Exercise =
Count the lines below that include the word "made" and write that number alone.

Data items:
....
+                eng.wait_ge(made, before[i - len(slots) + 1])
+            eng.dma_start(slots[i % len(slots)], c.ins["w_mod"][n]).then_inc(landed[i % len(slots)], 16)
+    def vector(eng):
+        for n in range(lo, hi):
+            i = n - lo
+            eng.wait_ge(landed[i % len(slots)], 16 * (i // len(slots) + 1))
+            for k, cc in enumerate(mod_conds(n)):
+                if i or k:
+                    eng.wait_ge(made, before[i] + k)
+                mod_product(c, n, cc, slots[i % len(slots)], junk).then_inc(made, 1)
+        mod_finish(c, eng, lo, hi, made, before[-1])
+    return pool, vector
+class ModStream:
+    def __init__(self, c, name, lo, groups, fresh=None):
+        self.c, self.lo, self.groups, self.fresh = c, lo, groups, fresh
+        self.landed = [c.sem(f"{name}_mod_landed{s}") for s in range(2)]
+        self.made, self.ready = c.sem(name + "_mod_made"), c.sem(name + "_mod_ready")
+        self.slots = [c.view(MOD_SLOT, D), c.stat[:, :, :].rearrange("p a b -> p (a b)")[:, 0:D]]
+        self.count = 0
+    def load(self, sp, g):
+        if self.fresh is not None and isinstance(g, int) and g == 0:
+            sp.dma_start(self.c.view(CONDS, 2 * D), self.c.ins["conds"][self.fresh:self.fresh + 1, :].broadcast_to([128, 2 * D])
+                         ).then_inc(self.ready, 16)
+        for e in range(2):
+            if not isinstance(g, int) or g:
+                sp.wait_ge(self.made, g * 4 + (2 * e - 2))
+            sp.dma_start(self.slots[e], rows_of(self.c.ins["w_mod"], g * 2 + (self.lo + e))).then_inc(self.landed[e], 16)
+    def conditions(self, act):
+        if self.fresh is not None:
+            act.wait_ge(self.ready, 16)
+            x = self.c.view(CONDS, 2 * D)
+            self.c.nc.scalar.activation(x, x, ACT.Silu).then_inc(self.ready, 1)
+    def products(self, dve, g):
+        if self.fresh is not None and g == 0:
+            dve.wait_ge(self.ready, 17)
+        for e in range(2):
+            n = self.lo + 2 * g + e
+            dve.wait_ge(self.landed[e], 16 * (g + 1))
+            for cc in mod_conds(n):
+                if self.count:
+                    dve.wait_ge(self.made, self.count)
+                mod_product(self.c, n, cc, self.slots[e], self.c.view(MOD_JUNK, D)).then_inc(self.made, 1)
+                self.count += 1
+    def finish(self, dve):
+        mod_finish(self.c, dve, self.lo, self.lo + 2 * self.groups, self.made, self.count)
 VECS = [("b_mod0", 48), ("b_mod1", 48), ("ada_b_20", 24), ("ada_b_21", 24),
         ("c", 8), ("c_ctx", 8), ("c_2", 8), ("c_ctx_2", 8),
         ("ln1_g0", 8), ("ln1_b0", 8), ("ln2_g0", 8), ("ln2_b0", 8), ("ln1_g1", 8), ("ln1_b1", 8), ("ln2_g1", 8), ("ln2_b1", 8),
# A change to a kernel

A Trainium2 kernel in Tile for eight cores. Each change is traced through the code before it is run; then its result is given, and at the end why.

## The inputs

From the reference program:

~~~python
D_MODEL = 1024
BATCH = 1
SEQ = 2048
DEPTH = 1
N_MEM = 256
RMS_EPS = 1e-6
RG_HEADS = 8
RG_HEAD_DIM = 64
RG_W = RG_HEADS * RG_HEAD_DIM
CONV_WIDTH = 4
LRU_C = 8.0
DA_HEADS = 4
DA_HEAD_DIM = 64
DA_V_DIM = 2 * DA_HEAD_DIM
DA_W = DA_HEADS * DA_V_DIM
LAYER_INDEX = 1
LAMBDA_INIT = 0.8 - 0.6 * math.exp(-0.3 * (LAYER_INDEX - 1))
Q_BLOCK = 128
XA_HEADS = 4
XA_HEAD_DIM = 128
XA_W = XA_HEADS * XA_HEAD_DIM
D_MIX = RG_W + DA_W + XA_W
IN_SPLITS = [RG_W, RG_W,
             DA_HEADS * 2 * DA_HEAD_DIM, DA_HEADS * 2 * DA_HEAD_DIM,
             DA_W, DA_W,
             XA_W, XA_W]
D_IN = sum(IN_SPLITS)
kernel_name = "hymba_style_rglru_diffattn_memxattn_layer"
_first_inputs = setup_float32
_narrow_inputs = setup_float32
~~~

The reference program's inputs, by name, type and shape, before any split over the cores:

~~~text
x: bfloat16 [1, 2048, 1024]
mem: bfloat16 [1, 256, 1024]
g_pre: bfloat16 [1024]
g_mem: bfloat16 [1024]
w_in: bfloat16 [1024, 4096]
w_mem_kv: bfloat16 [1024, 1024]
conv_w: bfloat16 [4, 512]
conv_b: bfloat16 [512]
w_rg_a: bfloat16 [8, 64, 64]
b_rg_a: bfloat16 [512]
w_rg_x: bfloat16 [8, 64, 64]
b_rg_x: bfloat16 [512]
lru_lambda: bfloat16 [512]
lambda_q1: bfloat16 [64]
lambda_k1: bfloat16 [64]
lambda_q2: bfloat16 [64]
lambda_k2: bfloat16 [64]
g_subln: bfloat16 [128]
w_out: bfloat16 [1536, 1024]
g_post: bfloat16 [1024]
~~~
....
Written answer =
9